How to complete this task
Among the entries that follow, count the lines that contain the word "embed" and say how many there are, writing nothing else.

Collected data
****************************************
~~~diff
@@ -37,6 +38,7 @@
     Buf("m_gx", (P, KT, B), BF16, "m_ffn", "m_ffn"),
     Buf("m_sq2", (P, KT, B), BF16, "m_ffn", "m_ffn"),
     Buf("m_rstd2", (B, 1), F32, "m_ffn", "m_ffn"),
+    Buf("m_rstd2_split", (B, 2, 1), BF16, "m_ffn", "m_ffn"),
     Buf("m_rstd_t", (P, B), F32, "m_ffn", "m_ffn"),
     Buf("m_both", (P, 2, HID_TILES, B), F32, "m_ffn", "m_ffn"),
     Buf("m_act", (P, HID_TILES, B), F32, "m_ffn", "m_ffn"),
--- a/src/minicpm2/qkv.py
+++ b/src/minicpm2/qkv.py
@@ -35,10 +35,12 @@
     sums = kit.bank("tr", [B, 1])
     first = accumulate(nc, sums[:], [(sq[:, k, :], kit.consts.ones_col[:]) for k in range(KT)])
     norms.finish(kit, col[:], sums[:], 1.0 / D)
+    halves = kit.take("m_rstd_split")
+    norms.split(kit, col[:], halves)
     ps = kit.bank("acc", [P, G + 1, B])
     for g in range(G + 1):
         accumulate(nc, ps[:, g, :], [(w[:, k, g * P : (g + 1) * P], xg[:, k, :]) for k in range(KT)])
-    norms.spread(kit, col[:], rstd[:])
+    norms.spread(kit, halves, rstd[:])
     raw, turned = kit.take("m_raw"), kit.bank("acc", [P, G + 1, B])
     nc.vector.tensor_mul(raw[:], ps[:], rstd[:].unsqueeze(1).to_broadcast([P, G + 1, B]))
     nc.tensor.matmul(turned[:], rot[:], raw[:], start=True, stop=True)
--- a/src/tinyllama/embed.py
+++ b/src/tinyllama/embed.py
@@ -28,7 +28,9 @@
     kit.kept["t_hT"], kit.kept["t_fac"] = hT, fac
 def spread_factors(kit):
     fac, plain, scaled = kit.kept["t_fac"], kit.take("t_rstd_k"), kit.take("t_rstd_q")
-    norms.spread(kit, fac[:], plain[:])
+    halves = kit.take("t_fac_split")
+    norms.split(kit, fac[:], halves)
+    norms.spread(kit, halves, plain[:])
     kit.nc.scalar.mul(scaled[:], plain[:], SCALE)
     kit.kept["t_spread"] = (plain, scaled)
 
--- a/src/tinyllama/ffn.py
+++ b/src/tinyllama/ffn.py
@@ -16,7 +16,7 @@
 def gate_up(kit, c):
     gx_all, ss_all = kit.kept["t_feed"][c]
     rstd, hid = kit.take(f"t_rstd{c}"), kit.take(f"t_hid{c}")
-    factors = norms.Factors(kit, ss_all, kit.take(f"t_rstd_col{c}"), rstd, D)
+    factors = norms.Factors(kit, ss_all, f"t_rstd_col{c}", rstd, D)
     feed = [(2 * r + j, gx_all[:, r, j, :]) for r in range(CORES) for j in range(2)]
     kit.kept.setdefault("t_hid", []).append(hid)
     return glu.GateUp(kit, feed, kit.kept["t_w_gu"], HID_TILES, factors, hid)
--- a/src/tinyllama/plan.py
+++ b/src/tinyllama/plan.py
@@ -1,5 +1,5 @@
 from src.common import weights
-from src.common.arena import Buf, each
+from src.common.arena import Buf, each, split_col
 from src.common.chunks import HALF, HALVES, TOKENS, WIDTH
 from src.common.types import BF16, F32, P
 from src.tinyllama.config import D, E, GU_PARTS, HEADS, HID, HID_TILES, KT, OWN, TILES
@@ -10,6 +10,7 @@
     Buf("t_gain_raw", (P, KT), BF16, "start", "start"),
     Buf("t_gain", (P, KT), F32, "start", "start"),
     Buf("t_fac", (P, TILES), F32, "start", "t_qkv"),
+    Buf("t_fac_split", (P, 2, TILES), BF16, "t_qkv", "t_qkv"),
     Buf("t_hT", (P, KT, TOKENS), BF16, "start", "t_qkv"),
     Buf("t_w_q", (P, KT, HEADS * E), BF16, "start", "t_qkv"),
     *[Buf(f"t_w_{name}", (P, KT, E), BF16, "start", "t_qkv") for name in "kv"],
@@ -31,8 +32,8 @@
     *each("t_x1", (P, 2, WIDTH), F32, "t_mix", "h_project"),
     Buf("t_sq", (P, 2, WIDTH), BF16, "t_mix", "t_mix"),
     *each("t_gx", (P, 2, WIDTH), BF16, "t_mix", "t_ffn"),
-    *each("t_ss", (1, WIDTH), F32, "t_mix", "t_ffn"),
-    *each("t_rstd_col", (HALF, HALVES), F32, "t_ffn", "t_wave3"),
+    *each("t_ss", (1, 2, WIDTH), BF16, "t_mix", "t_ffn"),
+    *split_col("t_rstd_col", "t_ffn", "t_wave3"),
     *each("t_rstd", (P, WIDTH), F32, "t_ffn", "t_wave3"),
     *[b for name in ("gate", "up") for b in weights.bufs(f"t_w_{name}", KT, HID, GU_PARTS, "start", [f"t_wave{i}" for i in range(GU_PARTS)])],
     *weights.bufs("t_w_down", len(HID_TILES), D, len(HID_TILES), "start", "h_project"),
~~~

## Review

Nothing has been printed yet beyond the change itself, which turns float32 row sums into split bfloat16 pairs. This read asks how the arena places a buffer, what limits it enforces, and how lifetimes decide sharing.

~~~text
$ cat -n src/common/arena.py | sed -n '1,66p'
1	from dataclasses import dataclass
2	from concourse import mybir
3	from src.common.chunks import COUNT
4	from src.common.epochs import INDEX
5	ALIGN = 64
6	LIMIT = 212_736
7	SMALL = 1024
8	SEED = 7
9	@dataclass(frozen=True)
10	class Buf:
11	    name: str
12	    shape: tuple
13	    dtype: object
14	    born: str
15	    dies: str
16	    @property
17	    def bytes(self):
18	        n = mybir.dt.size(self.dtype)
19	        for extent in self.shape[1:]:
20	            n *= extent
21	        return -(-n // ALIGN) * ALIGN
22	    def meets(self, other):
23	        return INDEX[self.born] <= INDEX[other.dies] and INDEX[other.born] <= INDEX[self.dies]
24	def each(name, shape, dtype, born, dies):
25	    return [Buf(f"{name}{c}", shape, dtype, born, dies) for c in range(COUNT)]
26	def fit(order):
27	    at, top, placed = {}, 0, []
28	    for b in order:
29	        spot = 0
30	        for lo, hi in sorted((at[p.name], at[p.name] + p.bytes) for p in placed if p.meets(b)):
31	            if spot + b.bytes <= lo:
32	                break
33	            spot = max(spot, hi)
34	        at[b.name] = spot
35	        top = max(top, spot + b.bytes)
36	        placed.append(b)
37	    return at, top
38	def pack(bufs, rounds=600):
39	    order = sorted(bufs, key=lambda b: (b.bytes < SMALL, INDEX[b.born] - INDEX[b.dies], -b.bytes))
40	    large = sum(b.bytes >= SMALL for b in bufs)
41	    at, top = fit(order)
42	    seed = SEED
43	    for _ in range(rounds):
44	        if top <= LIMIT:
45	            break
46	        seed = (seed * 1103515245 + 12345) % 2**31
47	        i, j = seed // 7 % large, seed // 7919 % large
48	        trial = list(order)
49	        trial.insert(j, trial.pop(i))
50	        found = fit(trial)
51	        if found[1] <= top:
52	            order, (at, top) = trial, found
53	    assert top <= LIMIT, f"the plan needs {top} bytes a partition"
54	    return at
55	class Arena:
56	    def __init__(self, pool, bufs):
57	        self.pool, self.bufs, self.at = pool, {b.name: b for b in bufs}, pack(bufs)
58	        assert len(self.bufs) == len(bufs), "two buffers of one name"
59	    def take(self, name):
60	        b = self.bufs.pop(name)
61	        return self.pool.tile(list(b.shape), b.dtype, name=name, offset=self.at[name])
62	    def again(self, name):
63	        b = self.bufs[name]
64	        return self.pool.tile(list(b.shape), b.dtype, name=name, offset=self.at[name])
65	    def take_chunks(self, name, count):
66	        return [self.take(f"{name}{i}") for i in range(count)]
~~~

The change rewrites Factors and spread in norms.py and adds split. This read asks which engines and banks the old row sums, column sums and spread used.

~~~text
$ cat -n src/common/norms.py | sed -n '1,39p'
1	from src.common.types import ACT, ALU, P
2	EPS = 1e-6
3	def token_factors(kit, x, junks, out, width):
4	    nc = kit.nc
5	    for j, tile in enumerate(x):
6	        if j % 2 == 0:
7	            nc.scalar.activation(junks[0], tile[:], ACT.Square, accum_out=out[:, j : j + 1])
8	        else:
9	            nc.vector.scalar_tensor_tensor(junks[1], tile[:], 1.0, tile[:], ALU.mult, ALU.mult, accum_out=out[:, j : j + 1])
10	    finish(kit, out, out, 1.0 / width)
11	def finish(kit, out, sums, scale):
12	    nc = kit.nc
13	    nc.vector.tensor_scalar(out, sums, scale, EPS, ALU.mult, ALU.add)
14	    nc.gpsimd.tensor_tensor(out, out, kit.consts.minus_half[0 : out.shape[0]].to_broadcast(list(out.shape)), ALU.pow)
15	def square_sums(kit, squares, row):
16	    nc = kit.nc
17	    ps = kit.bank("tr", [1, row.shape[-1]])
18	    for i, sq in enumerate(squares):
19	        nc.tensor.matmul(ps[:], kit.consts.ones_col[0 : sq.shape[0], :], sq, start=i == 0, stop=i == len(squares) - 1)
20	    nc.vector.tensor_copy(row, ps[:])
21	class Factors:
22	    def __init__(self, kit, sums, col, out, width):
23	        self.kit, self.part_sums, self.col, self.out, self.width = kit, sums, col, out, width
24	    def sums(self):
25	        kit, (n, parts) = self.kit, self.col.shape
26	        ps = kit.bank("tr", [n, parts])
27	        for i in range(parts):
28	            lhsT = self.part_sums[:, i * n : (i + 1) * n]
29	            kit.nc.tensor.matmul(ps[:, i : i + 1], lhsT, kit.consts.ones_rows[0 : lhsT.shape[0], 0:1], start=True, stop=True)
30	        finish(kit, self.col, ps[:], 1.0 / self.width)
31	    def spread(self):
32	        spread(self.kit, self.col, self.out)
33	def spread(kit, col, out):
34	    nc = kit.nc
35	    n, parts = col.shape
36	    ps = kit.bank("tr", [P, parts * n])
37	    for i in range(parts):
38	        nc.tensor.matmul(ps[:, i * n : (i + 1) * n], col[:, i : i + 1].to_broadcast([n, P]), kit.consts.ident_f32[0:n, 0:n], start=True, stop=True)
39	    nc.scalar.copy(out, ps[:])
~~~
****************************************
Solution
2